──────── Data ────────
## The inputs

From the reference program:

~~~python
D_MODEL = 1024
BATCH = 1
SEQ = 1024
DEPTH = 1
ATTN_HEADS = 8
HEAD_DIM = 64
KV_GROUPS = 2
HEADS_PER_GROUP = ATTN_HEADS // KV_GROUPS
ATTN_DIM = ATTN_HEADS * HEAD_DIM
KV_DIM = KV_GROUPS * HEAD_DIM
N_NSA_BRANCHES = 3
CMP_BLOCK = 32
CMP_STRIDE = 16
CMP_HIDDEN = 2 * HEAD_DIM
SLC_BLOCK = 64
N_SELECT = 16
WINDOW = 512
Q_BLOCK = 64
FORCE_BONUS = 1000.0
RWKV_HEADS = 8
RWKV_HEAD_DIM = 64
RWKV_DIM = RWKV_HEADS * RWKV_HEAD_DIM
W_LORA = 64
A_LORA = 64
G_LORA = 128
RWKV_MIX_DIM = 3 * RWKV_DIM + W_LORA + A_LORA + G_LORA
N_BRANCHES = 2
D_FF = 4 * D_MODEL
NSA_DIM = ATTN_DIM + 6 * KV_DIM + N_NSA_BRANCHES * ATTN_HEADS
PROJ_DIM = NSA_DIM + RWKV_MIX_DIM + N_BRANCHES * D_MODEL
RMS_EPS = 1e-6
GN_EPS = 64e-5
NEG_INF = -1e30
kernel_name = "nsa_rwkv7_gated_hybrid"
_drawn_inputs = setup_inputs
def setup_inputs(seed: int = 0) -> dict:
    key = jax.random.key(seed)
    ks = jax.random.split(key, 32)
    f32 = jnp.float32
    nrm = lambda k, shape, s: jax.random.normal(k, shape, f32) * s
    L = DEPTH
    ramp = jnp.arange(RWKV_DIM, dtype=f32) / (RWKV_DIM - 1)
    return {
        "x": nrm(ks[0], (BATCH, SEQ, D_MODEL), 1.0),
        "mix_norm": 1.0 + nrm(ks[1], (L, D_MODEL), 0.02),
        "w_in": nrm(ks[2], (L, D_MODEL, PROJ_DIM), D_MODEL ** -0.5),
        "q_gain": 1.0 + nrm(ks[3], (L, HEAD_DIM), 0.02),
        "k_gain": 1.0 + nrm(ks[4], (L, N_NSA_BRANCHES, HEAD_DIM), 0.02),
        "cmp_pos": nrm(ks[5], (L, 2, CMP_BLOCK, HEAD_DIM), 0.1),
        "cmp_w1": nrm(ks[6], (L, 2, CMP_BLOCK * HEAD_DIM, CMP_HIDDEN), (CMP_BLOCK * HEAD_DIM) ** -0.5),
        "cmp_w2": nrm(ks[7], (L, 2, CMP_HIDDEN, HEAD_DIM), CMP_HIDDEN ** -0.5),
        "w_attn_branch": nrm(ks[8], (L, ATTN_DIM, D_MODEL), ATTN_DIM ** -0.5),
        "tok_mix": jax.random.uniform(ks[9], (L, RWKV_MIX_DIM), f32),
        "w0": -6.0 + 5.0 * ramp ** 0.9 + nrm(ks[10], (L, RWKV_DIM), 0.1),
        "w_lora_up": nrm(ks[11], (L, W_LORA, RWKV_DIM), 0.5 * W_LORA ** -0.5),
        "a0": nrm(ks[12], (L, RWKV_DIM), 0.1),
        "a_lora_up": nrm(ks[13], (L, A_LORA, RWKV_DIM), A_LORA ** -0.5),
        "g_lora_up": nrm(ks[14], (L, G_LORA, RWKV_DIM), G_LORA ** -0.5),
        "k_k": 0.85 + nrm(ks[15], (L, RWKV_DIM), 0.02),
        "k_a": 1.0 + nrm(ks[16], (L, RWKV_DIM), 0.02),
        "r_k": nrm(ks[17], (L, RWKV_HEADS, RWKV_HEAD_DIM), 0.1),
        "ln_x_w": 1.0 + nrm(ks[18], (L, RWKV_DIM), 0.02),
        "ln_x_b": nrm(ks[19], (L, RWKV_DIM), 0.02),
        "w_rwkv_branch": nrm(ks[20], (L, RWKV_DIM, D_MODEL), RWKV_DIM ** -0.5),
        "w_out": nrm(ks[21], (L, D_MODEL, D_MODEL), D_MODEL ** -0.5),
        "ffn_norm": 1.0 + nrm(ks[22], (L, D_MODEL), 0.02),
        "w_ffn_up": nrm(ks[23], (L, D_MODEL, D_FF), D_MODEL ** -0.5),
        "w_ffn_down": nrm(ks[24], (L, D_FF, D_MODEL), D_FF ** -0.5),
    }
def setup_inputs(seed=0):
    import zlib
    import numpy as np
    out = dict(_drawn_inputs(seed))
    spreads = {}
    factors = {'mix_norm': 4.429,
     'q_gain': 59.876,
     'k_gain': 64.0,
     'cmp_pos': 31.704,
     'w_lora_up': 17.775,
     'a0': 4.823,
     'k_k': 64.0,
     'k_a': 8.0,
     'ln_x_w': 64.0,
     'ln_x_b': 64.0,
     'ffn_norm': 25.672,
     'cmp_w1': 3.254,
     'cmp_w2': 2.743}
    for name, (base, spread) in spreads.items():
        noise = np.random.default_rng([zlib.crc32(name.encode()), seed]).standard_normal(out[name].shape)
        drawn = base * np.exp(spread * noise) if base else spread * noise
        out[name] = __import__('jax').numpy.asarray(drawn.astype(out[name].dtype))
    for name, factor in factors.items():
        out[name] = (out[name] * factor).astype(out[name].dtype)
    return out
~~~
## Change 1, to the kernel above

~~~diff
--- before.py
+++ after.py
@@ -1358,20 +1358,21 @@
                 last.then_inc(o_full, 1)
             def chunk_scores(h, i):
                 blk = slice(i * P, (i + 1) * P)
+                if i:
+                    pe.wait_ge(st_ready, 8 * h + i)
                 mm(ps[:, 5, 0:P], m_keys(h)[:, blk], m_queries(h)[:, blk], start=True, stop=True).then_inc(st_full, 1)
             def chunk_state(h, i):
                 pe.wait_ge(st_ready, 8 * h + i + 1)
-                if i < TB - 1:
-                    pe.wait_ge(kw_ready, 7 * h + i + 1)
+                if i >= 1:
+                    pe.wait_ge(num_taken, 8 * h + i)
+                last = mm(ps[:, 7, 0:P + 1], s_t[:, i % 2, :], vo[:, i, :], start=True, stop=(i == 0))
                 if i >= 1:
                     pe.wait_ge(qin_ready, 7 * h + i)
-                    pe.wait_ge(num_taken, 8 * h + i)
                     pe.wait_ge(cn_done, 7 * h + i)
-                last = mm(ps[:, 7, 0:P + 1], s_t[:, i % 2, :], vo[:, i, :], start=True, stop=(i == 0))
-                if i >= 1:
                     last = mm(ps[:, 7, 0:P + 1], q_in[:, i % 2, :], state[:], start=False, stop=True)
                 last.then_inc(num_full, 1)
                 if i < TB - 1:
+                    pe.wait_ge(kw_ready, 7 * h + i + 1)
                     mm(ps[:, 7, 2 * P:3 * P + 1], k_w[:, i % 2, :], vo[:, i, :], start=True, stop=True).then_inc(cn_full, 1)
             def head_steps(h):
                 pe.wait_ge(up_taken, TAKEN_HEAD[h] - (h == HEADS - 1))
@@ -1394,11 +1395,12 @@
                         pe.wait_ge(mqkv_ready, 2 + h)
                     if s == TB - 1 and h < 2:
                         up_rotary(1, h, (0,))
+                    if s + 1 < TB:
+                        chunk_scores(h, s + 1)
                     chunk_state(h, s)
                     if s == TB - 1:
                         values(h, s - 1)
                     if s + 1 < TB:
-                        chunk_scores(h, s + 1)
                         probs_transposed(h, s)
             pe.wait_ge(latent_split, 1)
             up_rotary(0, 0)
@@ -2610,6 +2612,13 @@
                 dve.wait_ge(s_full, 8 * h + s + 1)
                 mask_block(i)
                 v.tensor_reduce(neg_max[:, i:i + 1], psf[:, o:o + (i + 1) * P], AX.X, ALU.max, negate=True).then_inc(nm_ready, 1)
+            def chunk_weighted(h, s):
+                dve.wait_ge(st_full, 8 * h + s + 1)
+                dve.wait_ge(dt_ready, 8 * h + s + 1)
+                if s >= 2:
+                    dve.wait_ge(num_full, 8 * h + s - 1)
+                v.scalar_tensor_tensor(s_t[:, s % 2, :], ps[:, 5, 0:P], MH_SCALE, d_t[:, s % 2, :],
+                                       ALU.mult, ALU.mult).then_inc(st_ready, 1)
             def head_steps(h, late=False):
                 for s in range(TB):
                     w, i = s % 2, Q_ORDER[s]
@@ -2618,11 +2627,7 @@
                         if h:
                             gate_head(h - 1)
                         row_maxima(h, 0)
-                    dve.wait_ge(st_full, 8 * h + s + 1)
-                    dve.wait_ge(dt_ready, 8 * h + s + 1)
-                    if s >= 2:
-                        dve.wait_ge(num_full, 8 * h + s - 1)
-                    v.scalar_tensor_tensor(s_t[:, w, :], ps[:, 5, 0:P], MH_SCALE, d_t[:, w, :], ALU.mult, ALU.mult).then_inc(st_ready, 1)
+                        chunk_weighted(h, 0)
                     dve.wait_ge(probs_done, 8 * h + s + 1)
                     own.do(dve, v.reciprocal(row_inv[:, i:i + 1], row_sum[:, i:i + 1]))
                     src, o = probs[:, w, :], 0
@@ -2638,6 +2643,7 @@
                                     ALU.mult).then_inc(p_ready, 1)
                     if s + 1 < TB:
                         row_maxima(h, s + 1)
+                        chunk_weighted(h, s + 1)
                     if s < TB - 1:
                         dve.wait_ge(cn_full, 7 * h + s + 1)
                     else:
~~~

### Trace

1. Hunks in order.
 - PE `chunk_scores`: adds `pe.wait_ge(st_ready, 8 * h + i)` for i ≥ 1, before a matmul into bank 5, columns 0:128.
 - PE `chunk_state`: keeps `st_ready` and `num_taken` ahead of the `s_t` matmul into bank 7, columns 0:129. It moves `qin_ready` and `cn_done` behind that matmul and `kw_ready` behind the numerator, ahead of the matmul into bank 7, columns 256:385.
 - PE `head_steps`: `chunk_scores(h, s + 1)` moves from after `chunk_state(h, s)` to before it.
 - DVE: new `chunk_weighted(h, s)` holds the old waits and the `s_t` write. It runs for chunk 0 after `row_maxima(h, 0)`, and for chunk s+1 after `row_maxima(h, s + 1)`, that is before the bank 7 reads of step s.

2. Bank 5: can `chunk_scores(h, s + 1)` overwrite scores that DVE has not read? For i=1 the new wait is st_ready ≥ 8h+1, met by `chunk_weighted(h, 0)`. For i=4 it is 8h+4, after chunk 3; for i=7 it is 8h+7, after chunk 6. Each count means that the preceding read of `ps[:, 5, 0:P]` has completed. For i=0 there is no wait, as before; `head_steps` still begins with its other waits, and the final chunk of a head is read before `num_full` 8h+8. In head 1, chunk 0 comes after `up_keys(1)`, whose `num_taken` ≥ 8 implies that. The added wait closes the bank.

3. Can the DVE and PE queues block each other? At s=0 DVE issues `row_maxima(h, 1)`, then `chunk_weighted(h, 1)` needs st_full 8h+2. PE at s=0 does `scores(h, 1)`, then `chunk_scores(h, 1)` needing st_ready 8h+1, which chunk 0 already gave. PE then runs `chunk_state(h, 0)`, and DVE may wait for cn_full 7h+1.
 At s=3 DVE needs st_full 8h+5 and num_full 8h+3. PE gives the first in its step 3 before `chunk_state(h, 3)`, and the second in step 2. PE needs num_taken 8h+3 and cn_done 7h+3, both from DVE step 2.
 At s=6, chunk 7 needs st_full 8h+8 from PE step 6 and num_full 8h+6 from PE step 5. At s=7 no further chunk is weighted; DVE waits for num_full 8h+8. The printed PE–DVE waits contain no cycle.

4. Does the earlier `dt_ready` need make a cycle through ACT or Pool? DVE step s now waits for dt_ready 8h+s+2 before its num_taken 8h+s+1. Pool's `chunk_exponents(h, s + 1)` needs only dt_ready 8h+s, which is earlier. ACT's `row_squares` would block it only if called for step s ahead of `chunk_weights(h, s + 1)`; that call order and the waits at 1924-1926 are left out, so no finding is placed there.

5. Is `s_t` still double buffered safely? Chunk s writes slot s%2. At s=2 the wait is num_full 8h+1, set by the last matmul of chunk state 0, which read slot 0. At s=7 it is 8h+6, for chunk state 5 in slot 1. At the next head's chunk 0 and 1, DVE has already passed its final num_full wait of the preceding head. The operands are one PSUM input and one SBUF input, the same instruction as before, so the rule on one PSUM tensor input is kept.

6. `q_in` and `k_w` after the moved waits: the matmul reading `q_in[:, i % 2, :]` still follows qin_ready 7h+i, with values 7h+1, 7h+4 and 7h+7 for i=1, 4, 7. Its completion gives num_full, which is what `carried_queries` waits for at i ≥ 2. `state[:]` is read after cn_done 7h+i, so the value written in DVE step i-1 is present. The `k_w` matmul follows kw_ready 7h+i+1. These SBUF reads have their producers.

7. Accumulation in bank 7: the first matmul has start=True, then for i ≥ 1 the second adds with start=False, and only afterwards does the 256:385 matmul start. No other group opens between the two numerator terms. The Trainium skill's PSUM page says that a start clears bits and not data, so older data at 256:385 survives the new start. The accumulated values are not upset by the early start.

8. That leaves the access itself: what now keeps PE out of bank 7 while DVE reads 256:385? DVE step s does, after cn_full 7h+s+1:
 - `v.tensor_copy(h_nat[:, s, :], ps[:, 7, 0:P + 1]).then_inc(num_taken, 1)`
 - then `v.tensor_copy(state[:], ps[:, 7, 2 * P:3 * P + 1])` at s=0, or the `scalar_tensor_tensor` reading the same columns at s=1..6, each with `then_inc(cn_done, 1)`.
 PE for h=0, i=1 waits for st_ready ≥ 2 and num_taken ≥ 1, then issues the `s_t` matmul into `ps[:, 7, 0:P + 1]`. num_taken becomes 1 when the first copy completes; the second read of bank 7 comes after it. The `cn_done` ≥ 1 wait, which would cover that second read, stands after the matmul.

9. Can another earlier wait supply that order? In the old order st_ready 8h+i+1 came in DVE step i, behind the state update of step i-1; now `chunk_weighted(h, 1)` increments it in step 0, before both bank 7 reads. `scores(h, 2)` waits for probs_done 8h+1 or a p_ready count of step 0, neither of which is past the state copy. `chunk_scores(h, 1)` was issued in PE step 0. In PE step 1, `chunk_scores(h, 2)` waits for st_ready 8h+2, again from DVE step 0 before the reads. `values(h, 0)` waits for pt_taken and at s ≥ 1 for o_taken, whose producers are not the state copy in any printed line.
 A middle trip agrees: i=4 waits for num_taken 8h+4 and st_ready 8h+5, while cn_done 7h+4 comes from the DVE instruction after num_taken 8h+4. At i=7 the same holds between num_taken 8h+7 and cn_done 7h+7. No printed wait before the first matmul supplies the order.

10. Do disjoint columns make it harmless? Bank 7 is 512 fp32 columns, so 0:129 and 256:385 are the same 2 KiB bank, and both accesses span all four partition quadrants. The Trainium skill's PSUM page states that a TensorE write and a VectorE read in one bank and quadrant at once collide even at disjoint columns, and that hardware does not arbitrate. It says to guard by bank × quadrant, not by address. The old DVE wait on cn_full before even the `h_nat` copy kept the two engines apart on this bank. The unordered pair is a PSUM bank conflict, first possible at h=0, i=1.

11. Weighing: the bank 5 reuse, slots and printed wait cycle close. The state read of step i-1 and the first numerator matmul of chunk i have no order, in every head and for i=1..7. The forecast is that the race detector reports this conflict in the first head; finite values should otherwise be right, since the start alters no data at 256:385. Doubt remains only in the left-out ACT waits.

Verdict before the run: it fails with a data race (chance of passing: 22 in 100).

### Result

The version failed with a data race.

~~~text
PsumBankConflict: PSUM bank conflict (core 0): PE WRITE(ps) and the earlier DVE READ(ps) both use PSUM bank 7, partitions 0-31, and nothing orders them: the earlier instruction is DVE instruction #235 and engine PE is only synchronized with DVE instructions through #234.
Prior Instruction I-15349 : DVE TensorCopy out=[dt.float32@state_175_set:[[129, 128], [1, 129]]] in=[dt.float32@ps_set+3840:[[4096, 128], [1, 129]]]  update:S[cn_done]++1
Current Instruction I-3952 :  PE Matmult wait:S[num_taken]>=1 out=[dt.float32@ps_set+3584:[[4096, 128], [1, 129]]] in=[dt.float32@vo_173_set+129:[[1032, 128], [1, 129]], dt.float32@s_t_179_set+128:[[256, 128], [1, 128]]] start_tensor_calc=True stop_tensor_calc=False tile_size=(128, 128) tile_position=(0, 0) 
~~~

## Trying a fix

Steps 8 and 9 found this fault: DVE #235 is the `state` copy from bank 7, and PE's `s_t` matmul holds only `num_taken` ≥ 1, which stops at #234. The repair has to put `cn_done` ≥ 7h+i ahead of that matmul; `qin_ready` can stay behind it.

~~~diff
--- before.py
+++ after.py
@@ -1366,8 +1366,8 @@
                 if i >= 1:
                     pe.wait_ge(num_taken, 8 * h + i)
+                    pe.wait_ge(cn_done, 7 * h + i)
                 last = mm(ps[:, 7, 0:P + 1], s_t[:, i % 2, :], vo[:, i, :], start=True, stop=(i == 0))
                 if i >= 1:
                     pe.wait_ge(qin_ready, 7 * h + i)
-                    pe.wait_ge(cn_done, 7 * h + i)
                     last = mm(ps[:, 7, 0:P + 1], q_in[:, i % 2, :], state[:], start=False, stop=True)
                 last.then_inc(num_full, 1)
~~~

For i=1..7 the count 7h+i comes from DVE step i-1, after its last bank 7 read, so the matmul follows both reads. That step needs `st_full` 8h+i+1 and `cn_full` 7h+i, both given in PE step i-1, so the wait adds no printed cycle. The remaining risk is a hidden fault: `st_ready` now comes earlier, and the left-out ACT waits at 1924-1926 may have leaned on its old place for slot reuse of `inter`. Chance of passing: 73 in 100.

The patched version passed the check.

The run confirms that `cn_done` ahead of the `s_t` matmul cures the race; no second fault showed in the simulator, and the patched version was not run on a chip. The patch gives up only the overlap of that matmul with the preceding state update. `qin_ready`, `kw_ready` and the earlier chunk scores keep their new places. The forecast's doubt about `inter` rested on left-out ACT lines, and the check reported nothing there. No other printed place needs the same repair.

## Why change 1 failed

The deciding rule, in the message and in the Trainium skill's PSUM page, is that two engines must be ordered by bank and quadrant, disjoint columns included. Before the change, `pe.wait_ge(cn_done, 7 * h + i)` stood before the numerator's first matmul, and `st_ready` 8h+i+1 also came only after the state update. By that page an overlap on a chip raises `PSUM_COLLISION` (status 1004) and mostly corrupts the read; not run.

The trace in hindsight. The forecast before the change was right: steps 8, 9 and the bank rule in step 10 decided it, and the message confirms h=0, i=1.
────────
#### Problem requirements:
Your task is to retype the entries verbatim, starting with the line that holds "FORCE_BONUS = 1000.0" and stopping after the line that holds "CMP_HIDDEN, HEAD_DIM), CMP_HIDDEN".

#### Task response:
FORCE_BONUS = 1000.0
RWKV_HEADS = 8
RWKV_HEAD_DIM = 64
RWKV_DIM = RWKV_HEADS * RWKV_HEAD_DIM
W_LORA = 64
A_LORA = 64
G_LORA = 128
RWKV_MIX_DIM = 3 * RWKV_DIM + W_LORA + A_LORA + G_LORA
N_BRANCHES = 2
D_FF = 4 * D_MODEL
NSA_DIM = ATTN_DIM + 6 * KV_DIM + N_NSA_BRANCHES * ATTN_HEADS
PROJ_DIM = NSA_DIM + RWKV_MIX_DIM + N_BRANCHES * D_MODEL
RMS_EPS = 1e-6
GN_EPS = 64e-5
NEG_INF = -1e30
kernel_name = "nsa_rwkv7_gated_hybrid"
_drawn_inputs = setup_inputs
def setup_inputs(seed: int = 0) -> dict:
    key = jax.random.key(seed)
    ks = jax.random.split(key, 32)
    f32 = jnp.float32
    nrm = lambda k, shape, s: jax.random.normal(k, shape, f32) * s
    L = DEPTH
    ramp = jnp.arange(RWKV_DIM, dtype=f32) / (RWKV_DIM - 1)
    return {
        "x": nrm(ks[0], (BATCH, SEQ, D_MODEL), 1.0),
        "mix_norm": 1.0 + nrm(ks[1], (L, D_MODEL), 0.02),
        "w_in": nrm(ks[2], (L, D_MODEL, PROJ_DIM), D_MODEL ** -0.5),
        "q_gain": 1.0 + nrm(ks[3], (L, HEAD_DIM), 0.02),
        "k_gain": 1.0 + nrm(ks[4], (L, N_NSA_BRANCHES, HEAD_DIM), 0.02),
        "cmp_pos": nrm(ks[5], (L, 2, CMP_BLOCK, HEAD_DIM), 0.1),
        "cmp_w1": nrm(ks[6], (L, 2, CMP_BLOCK * HEAD_DIM, CMP_HIDDEN), (CMP_BLOCK * HEAD_DIM) ** -0.5),
        "cmp_w2": nrm(ks[7], (L, 2, CMP_HIDDEN, HEAD_DIM), CMP_HIDDEN ** -0.5),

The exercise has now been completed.